◆ **SUPPLIED ENTRIES**:
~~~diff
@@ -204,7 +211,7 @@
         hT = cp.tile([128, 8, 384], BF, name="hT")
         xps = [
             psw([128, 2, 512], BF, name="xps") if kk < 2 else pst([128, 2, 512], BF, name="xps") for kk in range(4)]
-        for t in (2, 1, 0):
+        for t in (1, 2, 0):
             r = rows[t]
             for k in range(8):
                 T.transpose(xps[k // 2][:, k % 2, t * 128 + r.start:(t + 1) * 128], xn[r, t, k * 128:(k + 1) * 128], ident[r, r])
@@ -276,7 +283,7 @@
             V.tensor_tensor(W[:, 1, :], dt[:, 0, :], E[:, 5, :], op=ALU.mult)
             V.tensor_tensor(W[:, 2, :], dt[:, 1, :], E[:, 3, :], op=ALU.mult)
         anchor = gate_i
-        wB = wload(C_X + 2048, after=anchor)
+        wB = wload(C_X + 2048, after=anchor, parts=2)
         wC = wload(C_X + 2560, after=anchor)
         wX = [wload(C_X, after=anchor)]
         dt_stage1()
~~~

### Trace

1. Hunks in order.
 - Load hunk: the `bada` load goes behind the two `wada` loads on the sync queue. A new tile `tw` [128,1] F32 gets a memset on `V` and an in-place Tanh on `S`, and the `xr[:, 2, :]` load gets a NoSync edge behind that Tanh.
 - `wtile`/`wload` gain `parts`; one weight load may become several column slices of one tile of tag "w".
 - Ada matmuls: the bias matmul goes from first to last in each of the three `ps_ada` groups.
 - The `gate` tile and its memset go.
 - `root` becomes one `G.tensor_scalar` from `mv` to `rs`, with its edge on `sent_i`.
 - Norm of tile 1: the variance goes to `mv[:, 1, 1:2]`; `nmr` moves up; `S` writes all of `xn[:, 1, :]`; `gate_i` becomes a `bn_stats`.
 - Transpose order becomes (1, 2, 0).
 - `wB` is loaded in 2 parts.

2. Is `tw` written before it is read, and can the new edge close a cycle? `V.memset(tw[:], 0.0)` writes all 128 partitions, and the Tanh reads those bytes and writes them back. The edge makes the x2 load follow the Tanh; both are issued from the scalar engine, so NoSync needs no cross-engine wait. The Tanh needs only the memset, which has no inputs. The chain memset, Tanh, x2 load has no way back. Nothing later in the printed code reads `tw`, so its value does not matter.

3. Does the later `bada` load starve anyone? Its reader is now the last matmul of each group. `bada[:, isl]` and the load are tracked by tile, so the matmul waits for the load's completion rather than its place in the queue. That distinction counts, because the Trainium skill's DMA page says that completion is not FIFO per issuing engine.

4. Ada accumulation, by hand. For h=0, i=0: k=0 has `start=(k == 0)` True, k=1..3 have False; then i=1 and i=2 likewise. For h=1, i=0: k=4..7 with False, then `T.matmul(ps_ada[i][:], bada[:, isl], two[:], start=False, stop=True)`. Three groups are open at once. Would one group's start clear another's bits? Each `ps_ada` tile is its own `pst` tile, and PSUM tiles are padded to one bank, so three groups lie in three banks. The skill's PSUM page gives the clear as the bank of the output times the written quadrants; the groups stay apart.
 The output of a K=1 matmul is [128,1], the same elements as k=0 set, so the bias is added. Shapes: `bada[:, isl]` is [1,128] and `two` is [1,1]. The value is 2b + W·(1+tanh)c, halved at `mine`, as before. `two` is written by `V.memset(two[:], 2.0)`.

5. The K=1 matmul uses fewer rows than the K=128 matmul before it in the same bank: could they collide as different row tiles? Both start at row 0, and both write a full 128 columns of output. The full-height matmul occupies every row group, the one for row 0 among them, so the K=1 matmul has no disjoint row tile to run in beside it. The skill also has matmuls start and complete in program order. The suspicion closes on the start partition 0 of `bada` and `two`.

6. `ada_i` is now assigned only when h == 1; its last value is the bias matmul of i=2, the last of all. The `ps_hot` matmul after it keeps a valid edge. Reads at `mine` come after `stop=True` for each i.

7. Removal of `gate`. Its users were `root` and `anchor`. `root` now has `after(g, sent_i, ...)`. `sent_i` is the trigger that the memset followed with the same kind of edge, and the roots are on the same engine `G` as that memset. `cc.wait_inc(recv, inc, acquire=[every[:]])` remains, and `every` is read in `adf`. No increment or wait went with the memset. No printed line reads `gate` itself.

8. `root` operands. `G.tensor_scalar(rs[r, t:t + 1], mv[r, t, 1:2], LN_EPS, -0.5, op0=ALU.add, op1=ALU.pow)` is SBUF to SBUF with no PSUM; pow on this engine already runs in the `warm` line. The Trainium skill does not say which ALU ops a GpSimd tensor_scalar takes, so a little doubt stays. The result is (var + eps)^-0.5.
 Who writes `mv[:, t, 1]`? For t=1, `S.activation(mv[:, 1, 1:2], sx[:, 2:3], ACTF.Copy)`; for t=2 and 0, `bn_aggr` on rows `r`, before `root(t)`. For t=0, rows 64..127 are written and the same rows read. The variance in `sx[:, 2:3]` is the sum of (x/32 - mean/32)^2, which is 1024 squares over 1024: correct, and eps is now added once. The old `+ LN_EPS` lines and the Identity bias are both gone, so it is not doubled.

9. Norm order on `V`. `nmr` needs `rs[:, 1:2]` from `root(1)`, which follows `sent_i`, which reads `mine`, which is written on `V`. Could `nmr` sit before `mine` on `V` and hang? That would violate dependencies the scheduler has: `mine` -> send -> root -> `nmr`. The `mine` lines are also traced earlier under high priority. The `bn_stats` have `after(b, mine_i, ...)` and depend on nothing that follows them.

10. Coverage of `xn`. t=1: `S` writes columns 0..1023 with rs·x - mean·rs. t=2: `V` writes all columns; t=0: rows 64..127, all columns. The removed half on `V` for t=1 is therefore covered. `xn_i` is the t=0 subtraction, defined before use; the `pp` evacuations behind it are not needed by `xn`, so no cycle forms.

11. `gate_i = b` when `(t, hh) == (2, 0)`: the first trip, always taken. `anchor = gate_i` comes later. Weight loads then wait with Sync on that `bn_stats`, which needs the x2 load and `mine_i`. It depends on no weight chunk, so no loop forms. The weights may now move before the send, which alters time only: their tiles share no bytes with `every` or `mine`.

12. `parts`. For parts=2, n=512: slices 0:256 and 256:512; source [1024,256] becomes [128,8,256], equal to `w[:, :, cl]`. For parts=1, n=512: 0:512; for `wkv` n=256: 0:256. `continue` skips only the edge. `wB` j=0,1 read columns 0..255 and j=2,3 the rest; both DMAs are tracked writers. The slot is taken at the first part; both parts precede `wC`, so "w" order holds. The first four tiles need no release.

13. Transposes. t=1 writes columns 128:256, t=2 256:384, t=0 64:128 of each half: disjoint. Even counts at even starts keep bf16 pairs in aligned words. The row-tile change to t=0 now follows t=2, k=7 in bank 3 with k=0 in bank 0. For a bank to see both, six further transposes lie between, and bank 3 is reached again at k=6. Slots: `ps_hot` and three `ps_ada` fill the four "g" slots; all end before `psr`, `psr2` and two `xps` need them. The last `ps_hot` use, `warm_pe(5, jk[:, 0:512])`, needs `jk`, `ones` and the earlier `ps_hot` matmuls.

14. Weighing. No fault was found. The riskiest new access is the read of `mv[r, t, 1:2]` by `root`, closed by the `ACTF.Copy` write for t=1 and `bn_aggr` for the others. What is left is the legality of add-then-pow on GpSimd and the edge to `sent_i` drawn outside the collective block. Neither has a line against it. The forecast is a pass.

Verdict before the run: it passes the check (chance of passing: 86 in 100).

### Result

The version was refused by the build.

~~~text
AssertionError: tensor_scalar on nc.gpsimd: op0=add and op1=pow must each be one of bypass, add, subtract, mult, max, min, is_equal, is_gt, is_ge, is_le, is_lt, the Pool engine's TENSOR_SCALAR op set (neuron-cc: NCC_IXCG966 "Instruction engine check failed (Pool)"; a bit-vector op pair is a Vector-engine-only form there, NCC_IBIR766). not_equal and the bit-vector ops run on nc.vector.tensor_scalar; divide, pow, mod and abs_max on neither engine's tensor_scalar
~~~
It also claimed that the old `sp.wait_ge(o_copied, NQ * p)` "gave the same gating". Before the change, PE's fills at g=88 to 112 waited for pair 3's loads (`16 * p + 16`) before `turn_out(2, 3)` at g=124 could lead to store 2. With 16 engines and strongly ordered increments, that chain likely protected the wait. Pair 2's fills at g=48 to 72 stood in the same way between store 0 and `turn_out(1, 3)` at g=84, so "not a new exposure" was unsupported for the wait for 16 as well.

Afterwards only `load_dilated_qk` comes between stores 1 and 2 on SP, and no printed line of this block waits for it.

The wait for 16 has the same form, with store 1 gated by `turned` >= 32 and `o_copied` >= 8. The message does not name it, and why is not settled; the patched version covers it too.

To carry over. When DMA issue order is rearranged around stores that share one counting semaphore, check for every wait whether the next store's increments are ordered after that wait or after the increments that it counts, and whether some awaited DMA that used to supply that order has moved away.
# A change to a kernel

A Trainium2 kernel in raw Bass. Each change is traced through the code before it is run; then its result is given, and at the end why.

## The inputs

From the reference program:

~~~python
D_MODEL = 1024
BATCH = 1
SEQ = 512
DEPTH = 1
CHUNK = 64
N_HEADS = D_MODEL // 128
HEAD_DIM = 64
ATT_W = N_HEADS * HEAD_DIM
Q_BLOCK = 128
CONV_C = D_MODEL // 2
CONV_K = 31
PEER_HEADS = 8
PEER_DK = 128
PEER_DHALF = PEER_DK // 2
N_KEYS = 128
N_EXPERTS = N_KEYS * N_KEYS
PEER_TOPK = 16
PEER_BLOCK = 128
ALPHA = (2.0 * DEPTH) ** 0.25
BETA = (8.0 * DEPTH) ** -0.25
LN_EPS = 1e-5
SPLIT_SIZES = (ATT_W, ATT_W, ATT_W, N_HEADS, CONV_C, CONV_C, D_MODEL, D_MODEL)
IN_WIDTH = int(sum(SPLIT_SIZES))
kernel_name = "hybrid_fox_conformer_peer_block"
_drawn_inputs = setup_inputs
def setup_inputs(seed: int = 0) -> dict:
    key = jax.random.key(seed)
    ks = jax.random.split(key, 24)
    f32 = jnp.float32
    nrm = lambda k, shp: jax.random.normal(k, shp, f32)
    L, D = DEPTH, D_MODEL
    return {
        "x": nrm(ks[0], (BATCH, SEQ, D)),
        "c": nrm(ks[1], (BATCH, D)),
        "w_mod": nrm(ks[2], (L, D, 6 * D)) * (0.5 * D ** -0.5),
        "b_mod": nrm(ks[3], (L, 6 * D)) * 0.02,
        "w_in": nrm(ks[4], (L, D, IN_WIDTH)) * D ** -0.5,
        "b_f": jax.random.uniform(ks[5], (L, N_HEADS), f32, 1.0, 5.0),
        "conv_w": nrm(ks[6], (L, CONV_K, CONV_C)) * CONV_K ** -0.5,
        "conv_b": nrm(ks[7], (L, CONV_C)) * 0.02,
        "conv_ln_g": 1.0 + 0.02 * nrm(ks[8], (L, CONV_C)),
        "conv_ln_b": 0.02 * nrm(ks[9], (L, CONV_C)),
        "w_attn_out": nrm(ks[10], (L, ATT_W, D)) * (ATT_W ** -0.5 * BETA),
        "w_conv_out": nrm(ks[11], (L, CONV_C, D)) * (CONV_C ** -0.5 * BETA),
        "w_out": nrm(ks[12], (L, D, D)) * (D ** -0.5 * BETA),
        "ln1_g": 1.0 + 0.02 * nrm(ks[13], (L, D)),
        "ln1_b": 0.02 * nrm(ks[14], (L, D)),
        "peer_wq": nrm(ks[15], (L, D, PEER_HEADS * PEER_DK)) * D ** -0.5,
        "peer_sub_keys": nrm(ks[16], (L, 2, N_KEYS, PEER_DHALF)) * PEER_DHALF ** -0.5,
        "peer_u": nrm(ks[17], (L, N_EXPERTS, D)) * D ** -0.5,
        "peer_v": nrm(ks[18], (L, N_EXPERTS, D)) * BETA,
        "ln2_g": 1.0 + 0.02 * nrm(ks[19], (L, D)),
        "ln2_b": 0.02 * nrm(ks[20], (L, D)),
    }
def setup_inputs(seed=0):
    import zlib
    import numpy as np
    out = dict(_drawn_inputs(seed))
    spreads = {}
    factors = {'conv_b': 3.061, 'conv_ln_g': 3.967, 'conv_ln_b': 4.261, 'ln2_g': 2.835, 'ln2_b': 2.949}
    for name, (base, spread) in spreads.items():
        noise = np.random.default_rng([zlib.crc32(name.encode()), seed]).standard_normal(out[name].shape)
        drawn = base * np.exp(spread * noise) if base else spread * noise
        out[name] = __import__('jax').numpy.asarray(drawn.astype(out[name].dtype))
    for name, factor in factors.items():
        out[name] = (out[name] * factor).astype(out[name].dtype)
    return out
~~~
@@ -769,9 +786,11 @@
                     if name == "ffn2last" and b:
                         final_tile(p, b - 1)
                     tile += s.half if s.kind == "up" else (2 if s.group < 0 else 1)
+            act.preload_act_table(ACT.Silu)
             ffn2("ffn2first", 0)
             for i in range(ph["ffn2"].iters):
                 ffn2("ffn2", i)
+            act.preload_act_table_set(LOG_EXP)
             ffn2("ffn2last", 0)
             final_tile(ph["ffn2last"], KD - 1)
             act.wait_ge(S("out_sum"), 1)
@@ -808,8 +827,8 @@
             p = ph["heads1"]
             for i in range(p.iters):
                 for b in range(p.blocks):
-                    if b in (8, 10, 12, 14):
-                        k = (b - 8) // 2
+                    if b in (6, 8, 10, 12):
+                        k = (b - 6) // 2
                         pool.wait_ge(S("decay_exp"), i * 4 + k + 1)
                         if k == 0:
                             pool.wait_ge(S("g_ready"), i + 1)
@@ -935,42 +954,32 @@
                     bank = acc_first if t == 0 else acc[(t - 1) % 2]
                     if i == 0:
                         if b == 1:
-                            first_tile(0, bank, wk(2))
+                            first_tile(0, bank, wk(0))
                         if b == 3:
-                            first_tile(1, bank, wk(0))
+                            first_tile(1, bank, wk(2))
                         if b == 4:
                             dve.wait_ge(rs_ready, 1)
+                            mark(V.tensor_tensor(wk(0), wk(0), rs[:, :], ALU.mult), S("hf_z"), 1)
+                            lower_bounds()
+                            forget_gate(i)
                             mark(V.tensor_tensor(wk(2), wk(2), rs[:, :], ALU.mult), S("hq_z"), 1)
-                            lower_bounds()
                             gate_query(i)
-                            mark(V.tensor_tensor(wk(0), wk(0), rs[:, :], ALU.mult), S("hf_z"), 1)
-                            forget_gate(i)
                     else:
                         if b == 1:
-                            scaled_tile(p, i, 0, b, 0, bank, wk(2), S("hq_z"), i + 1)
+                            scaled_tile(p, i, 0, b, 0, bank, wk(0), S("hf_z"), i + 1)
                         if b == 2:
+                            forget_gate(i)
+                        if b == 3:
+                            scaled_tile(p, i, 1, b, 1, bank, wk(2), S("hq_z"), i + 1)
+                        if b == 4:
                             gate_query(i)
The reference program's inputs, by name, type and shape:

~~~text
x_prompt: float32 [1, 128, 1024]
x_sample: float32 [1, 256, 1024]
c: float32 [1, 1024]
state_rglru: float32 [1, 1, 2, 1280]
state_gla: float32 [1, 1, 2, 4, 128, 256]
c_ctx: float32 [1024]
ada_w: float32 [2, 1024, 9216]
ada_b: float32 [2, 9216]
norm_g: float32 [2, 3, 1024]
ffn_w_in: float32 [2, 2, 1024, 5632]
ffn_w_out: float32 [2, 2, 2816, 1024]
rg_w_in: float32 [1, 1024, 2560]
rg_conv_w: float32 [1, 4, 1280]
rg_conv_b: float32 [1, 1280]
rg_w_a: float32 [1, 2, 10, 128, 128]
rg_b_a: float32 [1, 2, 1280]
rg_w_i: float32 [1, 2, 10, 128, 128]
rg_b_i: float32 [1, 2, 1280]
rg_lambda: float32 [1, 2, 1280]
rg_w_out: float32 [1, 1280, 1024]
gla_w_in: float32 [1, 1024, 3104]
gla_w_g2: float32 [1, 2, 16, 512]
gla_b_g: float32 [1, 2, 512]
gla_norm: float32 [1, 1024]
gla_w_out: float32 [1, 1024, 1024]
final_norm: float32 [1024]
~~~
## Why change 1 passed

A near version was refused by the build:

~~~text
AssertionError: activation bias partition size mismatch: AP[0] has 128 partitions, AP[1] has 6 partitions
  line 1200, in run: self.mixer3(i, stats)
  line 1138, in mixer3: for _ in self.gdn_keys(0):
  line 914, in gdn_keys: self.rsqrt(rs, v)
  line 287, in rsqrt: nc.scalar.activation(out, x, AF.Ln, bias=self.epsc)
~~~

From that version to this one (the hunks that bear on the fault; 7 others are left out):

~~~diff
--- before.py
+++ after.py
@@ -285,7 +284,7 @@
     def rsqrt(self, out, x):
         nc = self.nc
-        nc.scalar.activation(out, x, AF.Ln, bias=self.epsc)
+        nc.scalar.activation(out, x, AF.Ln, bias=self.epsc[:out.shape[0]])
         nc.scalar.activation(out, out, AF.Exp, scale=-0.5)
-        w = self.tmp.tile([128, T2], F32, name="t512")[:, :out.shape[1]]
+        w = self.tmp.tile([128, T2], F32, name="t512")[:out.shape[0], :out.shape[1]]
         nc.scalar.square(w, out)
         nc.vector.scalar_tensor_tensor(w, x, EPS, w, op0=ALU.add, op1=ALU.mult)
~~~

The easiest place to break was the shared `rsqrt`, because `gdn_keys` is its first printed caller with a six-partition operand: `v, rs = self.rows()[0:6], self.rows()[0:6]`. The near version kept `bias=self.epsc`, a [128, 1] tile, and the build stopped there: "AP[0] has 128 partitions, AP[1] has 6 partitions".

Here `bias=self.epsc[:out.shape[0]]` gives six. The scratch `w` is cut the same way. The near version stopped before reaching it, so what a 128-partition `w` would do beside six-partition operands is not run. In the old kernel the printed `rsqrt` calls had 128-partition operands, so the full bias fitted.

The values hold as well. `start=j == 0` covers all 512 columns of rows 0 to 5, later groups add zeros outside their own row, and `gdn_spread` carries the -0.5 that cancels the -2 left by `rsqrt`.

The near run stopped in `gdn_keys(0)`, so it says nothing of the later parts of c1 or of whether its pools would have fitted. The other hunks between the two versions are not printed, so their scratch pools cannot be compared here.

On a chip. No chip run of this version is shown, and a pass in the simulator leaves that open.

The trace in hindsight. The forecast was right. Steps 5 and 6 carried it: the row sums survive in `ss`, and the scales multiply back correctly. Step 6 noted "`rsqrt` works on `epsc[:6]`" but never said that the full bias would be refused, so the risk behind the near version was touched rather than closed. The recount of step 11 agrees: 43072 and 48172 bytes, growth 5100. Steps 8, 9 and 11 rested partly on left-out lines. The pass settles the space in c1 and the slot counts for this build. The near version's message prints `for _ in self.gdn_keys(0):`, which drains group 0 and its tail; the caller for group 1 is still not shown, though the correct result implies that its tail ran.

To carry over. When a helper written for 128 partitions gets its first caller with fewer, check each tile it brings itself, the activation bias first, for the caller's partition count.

◆ **WORK TASK**: Only one stretch of the entries above is wanted: the lines from the one containing "one weight load" through the one containing "3. Does the". Please reproduce it exactly.

◆ **RESPONSE AREA**:
 - `wtile`/`wload` gain `parts`; one weight load may become several column slices of one tile of tag "w".
 - Ada matmuls: the bias matmul goes from first to last in each of the three `ps_ada` groups.
 - The `gate` tile and its memset go.
 - `root` becomes one `G.tensor_scalar` from `mv` to `rs`, with its edge on `sent_i`.
 - Norm of tile 1: the variance goes to `mv[:, 1, 1:2]`; `nmr` moves up; `S` writes all of `xn[:, 1, :]`; `gate_i` becomes a `bn_stats`.
 - Transpose order becomes (1, 2, 0).
 - `wB` is loaded in 2 parts.

2. Is `tw` written before it is read, and can the new edge close a cycle? `V.memset(tw[:], 0.0)` writes all 128 partitions, and the Tanh reads those bytes and writes them back. The edge makes the x2 load follow the Tanh; both are issued from the scalar engine, so NoSync needs no cross-engine wait. The Tanh needs only the memset, which has no inputs. The chain memset, Tanh, x2 load has no way back. Nothing later in the printed code reads `tw`, so its value does not matter.

3. Does the later `bada` load starve anyone? Its reader is now the last matmul of each group. `bada[:, isl]` and the load are tracked by tile, so the matmul waits for the load's completion rather than its place in the queue. That distinction counts, because the Trainium skill's DMA page says that completion is not FIFO per issuing engine.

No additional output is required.